AIM OF THE EXERCISE
Locate the word "startswith" in the material, then show every line that holds it.
════
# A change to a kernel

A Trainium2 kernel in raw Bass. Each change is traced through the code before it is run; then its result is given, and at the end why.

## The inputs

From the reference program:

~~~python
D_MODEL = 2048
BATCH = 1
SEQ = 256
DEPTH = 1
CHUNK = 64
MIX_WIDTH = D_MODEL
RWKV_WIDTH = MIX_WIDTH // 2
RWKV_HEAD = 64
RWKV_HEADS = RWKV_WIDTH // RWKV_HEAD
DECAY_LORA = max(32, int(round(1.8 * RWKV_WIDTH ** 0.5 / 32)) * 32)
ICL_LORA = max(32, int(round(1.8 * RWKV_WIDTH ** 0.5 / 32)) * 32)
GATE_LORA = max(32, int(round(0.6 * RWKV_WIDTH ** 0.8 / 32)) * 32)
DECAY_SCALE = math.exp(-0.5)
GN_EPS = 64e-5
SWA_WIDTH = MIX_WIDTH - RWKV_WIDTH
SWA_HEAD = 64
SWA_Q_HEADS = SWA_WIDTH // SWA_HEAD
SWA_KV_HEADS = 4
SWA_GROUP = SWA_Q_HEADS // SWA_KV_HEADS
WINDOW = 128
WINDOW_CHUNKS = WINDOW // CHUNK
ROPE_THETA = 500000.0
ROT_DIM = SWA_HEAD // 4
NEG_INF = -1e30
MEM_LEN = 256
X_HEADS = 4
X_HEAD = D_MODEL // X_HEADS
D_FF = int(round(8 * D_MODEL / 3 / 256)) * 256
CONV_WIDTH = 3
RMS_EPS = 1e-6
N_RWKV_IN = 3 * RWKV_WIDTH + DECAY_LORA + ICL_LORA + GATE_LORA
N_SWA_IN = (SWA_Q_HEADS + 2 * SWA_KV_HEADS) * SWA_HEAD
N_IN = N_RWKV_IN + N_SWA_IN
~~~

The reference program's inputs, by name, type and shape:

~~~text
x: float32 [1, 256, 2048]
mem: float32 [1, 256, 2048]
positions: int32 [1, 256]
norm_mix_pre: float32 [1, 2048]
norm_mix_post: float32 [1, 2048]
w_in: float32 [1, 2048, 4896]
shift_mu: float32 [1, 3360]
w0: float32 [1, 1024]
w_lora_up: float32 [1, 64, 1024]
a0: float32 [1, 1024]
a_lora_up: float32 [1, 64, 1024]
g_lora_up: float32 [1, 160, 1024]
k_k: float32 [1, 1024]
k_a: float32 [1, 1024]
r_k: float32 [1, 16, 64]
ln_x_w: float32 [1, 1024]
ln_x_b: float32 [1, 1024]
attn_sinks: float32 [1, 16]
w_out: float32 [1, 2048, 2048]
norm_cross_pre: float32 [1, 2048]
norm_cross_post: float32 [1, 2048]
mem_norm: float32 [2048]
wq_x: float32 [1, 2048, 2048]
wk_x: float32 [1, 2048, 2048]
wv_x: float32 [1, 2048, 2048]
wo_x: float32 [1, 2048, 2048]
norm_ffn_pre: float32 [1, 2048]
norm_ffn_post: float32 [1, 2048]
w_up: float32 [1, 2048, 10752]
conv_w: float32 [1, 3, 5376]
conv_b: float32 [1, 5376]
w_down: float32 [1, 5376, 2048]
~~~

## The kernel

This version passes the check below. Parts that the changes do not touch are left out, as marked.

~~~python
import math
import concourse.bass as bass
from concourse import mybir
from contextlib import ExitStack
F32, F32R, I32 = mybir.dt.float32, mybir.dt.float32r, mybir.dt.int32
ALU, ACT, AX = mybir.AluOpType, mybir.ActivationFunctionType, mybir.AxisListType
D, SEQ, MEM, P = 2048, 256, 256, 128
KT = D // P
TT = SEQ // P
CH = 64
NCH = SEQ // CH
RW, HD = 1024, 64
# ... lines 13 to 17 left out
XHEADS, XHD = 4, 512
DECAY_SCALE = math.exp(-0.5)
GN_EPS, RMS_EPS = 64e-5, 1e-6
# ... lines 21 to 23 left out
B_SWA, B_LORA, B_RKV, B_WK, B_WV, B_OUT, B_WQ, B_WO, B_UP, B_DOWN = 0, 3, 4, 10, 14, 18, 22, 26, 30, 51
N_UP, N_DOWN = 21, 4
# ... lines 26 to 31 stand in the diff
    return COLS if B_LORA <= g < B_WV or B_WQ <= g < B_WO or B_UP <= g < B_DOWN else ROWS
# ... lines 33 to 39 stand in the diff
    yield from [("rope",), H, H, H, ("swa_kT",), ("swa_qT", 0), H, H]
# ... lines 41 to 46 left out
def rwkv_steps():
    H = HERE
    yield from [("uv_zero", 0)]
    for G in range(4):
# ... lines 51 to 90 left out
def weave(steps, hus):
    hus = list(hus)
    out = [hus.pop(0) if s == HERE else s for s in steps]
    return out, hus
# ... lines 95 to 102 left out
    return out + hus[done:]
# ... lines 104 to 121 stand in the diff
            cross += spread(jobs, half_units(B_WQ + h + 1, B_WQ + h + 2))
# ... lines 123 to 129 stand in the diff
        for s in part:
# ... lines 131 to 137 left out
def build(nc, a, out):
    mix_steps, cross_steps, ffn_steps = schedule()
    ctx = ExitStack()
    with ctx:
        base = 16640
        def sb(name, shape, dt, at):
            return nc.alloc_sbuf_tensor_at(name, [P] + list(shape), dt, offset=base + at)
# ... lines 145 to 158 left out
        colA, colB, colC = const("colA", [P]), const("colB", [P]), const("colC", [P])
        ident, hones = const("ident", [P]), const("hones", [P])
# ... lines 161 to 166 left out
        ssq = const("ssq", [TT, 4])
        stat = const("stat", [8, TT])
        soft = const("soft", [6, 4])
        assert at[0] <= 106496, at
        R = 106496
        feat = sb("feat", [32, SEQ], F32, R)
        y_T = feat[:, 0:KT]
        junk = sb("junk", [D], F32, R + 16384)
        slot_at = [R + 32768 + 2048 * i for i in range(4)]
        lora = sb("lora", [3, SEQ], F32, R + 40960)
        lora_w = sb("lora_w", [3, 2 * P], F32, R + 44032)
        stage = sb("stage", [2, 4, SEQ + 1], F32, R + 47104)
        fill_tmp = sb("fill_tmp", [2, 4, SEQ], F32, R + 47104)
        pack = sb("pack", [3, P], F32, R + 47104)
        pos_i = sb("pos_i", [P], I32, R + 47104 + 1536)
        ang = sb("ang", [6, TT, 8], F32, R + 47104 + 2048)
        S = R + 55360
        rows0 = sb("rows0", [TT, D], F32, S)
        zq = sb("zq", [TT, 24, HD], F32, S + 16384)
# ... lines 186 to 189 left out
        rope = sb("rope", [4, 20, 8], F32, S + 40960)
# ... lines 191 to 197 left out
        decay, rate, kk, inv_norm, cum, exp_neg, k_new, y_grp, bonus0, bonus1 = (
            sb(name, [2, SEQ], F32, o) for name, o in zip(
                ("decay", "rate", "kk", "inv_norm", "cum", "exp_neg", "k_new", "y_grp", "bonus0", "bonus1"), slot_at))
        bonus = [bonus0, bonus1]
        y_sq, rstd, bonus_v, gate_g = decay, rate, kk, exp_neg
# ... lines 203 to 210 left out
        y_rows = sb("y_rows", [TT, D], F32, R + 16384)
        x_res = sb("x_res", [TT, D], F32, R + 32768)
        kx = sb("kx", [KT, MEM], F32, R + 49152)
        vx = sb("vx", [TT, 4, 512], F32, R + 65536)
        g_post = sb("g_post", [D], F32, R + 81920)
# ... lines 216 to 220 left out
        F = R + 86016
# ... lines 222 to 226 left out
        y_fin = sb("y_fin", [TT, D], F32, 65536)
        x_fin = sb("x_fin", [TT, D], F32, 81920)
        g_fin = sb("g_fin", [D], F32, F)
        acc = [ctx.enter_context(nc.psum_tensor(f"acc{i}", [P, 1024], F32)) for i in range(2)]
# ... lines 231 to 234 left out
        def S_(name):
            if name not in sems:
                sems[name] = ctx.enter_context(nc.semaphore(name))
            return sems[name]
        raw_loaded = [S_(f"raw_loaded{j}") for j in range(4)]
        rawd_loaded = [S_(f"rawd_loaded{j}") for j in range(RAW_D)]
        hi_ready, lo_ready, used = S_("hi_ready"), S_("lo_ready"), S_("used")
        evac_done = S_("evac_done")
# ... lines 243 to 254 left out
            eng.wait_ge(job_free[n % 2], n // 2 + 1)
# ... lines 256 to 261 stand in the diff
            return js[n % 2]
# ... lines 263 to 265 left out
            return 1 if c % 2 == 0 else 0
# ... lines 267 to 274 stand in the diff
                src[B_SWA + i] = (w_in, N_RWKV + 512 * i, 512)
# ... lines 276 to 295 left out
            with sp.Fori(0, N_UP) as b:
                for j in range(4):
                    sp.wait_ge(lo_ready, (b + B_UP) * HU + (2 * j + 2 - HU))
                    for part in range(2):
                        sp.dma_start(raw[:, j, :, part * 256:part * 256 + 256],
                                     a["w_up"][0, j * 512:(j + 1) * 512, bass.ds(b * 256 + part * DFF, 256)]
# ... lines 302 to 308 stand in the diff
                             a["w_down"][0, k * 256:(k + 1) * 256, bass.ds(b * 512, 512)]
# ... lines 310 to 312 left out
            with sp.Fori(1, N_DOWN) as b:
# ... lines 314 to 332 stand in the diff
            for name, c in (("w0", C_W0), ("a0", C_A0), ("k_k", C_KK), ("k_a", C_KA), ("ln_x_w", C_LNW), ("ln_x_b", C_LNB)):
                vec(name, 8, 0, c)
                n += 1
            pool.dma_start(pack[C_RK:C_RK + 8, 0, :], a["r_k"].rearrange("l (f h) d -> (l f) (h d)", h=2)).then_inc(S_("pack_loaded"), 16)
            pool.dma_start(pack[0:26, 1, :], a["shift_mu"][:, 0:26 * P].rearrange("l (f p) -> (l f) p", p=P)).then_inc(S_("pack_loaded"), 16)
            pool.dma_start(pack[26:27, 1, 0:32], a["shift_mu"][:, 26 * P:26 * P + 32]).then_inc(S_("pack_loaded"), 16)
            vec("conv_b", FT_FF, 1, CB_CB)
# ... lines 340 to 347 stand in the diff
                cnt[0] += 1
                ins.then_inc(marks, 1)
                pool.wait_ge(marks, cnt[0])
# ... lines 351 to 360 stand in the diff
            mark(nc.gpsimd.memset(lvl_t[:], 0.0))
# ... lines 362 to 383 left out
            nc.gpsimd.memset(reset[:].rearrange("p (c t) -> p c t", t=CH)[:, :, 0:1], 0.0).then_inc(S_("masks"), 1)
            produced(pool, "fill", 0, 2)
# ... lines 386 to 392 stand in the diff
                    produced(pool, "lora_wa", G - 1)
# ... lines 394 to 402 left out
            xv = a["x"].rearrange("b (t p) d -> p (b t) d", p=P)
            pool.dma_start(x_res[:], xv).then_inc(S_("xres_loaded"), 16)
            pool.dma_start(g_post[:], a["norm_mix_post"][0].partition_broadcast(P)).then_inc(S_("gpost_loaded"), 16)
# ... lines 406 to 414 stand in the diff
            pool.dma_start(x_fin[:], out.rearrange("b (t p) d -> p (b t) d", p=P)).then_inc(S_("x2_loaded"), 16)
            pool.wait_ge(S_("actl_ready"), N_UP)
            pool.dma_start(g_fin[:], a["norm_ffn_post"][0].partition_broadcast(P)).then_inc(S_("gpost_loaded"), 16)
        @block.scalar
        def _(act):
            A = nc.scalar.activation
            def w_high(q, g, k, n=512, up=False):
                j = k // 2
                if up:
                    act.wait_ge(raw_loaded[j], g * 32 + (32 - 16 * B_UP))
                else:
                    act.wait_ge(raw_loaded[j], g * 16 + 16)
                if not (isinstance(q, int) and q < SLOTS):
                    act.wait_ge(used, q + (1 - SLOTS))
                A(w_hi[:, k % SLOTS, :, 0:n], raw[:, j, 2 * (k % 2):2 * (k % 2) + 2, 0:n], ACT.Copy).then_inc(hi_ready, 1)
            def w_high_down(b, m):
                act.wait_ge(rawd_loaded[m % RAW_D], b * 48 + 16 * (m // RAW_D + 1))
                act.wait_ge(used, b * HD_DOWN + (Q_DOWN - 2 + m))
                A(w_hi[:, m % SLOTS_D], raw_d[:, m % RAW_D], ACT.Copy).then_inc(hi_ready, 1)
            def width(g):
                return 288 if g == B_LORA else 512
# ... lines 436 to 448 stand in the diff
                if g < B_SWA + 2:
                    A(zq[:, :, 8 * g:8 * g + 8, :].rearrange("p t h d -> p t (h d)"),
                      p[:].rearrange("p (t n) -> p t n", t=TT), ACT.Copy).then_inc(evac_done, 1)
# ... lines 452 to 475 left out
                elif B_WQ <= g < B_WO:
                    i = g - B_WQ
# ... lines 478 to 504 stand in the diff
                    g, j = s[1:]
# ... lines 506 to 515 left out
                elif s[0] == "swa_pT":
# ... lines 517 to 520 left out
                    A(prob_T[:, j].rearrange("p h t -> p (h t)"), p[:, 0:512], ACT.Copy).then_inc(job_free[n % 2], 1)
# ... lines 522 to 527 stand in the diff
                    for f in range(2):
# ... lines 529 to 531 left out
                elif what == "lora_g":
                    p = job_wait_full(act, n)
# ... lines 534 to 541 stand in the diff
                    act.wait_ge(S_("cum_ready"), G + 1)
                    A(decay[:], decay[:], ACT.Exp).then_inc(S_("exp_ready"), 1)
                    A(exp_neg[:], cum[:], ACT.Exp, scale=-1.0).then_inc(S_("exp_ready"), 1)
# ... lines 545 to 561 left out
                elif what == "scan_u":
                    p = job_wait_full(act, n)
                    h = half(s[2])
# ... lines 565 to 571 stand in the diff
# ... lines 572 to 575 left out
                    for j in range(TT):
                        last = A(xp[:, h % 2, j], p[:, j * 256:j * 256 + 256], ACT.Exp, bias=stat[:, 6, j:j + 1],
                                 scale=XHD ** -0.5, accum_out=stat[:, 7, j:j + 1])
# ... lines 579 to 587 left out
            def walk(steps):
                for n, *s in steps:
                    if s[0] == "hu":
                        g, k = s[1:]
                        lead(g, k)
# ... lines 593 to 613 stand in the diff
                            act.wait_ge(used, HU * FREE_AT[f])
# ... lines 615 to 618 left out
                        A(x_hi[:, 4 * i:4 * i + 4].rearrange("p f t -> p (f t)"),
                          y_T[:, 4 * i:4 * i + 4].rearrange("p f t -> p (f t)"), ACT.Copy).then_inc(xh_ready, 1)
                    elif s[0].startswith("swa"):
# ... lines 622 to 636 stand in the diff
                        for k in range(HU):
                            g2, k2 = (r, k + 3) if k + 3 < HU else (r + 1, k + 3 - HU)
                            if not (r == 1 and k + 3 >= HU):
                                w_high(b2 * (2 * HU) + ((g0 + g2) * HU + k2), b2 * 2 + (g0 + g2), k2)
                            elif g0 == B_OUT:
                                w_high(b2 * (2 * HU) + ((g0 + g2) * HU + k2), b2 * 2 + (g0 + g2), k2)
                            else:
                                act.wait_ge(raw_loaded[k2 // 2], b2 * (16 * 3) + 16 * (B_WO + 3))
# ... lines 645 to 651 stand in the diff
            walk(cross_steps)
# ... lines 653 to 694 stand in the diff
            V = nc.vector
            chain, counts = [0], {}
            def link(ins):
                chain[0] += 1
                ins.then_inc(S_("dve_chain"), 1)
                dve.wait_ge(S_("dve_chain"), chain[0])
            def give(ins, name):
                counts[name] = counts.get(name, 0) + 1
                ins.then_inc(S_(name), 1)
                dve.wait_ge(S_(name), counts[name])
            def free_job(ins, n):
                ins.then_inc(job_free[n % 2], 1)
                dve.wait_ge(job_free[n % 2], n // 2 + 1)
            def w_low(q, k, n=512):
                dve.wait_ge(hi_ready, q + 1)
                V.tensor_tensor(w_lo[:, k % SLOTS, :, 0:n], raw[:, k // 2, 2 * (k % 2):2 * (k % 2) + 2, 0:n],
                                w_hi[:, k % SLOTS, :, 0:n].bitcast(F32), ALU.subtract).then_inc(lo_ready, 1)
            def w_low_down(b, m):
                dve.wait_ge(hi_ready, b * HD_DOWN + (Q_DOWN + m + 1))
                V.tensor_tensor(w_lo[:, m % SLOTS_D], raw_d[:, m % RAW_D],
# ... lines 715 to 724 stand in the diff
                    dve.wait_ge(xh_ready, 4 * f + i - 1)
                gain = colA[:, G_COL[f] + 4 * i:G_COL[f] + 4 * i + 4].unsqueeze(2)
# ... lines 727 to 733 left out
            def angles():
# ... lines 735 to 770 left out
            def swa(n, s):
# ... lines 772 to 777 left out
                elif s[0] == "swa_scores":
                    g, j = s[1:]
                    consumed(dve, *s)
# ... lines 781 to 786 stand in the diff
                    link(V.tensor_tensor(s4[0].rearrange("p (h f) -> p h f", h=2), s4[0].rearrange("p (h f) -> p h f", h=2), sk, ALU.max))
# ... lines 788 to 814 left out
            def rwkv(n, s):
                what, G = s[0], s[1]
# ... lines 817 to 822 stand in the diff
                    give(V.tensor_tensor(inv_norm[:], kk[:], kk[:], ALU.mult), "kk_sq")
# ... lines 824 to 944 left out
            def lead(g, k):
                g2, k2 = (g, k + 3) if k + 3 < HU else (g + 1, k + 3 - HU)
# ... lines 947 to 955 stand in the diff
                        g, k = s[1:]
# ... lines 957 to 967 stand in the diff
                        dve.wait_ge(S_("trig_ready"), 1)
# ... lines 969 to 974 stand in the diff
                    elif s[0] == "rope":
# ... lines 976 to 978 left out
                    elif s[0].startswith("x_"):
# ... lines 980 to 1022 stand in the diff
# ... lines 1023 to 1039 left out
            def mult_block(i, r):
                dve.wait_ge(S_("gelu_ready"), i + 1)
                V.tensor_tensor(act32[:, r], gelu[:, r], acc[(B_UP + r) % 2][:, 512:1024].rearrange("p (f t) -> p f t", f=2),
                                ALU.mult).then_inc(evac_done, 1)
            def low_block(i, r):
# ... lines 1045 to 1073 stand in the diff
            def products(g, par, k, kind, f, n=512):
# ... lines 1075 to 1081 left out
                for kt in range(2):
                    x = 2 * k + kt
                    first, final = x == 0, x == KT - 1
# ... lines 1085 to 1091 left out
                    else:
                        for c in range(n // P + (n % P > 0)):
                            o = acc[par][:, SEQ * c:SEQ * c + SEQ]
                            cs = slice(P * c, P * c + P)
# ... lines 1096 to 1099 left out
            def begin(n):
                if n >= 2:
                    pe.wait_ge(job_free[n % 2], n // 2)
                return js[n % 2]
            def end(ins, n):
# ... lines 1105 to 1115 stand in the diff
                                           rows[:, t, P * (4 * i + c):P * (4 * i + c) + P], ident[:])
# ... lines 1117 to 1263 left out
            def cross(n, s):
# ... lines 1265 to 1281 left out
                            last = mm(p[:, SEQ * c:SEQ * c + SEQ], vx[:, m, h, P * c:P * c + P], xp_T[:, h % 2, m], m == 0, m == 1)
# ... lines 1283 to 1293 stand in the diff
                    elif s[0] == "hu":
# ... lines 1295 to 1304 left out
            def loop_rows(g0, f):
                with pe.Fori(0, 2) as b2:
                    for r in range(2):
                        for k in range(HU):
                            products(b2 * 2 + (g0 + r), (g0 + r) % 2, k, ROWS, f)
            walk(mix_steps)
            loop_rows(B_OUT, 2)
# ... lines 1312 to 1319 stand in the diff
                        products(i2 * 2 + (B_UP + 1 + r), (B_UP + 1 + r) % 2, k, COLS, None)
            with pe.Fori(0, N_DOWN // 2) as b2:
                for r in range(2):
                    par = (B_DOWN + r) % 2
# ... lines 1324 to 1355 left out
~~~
════
SOLUTION FOR THIS TASK
                    elif s[0].startswith("swa"):
                    elif s[0].startswith("x_"):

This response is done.